→ INPUT MATERIAL:
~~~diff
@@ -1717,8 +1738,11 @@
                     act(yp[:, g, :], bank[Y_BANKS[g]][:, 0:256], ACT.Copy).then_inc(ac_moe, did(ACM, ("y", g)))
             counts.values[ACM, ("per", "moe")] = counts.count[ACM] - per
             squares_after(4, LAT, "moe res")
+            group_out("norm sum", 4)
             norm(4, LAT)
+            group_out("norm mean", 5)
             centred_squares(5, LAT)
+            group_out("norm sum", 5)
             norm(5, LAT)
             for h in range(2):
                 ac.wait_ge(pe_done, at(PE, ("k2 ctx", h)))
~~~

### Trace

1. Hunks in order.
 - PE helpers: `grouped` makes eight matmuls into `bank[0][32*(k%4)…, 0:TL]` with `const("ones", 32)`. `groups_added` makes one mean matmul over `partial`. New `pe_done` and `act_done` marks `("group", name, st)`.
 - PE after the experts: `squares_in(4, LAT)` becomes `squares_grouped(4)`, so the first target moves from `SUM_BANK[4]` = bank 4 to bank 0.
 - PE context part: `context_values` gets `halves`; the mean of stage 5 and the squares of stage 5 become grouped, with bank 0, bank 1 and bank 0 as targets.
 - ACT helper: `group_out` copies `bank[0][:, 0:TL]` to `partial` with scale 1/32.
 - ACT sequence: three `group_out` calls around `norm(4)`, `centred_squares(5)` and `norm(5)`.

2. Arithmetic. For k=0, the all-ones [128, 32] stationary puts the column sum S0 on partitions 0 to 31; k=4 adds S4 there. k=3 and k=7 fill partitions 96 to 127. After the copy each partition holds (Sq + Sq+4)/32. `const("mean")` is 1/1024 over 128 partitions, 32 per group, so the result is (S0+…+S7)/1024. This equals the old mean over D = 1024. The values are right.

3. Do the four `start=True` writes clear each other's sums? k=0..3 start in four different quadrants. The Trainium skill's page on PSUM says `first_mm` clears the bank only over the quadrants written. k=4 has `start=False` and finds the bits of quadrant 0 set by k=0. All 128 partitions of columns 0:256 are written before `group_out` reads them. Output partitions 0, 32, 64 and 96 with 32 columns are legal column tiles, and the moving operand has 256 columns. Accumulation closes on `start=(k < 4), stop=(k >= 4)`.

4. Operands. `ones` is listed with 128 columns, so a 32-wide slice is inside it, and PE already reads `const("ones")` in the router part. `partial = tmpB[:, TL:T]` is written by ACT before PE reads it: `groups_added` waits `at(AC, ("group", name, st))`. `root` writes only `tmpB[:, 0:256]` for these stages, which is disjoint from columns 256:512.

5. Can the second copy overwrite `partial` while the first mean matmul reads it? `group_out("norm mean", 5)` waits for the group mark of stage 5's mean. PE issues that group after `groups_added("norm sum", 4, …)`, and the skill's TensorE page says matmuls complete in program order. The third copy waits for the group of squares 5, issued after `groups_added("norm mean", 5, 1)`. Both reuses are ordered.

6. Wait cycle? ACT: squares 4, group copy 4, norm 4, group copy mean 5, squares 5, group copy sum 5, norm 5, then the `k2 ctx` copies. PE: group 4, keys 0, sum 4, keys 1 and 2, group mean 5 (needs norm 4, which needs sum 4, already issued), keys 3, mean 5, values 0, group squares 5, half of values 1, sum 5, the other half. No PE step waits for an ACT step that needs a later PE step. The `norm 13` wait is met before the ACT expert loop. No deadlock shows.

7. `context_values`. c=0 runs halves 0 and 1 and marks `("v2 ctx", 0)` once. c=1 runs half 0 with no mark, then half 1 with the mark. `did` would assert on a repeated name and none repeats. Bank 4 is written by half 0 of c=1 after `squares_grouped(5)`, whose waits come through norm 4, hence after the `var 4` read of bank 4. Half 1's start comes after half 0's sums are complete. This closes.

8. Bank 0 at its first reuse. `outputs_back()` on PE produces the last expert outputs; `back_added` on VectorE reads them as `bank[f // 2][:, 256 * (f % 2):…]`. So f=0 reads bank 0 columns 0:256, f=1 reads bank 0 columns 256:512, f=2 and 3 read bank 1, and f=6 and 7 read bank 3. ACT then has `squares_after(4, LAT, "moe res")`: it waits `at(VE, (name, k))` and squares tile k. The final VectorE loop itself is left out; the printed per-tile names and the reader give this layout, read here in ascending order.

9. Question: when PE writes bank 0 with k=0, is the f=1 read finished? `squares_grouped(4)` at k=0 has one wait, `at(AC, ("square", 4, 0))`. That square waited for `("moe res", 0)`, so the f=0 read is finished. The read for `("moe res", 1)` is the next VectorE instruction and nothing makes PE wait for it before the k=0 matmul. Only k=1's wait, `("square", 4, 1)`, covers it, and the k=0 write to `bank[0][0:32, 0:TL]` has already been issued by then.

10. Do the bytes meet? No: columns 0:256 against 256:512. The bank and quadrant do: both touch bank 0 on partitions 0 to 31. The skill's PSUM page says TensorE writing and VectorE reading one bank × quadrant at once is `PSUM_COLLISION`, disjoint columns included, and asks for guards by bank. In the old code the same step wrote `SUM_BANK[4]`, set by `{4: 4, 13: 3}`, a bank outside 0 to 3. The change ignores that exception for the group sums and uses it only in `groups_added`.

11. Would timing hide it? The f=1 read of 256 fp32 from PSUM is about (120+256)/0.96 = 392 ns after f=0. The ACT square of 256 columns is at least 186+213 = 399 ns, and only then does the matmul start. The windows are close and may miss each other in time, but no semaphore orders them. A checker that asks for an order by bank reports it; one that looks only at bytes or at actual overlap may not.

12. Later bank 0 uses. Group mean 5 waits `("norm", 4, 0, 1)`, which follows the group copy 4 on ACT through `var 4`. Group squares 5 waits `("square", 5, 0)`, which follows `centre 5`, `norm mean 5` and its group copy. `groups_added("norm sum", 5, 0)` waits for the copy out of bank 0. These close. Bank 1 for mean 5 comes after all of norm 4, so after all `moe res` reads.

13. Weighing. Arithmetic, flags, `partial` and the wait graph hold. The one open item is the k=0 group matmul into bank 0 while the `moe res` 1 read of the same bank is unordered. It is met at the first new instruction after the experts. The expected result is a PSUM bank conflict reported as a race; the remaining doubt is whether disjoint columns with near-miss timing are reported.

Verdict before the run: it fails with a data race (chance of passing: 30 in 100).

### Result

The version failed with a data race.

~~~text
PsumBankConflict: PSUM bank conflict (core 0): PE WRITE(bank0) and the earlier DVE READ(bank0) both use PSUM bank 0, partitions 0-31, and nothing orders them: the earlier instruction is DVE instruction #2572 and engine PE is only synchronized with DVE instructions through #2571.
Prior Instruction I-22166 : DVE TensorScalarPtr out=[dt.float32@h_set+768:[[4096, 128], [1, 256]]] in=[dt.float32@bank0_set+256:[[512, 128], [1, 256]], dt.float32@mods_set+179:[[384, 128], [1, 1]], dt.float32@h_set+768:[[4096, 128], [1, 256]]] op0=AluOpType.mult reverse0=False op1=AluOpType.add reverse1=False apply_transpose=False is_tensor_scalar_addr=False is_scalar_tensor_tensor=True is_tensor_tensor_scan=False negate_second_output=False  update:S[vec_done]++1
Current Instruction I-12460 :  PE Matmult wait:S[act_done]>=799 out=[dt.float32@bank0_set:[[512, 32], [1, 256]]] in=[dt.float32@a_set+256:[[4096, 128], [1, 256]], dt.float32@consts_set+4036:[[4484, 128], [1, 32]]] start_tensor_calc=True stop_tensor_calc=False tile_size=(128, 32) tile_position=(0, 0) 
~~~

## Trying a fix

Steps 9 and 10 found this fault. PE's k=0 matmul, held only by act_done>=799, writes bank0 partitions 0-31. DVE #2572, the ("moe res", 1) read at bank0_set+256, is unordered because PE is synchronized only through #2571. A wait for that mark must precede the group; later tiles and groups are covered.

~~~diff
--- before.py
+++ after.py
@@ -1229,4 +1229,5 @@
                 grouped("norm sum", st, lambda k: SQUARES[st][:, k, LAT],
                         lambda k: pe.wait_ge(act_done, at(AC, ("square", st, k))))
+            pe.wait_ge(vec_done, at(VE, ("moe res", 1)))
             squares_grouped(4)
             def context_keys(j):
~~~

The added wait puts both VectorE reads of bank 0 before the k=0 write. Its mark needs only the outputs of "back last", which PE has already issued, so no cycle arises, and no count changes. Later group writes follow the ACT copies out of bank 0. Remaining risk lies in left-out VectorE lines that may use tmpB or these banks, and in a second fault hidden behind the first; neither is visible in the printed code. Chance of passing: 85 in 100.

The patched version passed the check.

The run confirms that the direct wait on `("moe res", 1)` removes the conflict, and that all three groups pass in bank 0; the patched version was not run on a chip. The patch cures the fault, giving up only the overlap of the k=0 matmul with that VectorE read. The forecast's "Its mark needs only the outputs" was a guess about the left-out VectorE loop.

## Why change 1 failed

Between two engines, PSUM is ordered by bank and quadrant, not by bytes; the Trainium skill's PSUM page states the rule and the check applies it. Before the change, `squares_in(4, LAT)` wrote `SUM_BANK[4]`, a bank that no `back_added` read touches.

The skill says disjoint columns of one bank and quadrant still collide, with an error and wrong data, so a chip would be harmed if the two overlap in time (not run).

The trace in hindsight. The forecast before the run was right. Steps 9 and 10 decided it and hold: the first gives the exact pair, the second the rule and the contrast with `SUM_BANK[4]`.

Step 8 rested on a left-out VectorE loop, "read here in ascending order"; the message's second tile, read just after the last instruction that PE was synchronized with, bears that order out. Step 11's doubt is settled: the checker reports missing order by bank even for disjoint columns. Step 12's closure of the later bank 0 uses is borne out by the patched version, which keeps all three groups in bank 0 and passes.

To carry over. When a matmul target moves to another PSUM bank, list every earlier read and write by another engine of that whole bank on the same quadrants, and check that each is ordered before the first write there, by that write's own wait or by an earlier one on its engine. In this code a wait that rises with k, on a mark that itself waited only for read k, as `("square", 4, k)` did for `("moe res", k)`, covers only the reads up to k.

→ DIRECTIONS: Within the material above, transcribe exactly the lines that run from the line holding "- PE after the" through the line holding "from columns 256:512.".

→ TASK ANSWER:
 - PE after the experts: `squares_in(4, LAT)` becomes `squares_grouped(4)`, so the first target moves from `SUM_BANK[4]` = bank 4 to bank 0.
 - PE context part: `context_values` gets `halves`; the mean of stage 5 and the squares of stage 5 become grouped, with bank 0, bank 1 and bank 0 as targets.
 - ACT helper: `group_out` copies `bank[0][:, 0:TL]` to `partial` with scale 1/32.
 - ACT sequence: three `group_out` calls around `norm(4)`, `centred_squares(5)` and `norm(5)`.

2. Arithmetic. For k=0, the all-ones [128, 32] stationary puts the column sum S0 on partitions 0 to 31; k=4 adds S4 there. k=3 and k=7 fill partitions 96 to 127. After the copy each partition holds (Sq + Sq+4)/32. `const("mean")` is 1/1024 over 128 partitions, 32 per group, so the result is (S0+…+S7)/1024. This equals the old mean over D = 1024. The values are right.

3. Do the four `start=True` writes clear each other's sums? k=0..3 start in four different quadrants. The Trainium skill's page on PSUM says `first_mm` clears the bank only over the quadrants written. k=4 has `start=False` and finds the bits of quadrant 0 set by k=0. All 128 partitions of columns 0:256 are written before `group_out` reads them. Output partitions 0, 32, 64 and 96 with 32 columns are legal column tiles, and the moving operand has 256 columns. Accumulation closes on `start=(k < 4), stop=(k >= 4)`.

4. Operands. `ones` is listed with 128 columns, so a 32-wide slice is inside it, and PE already reads `const("ones")` in the router part. `partial = tmpB[:, TL:T]` is written by ACT before PE reads it: `groups_added` waits `at(AC, ("group", name, st))`. `root` writes only `tmpB[:, 0:256]` for these stages, which is disjoint from columns 256:512.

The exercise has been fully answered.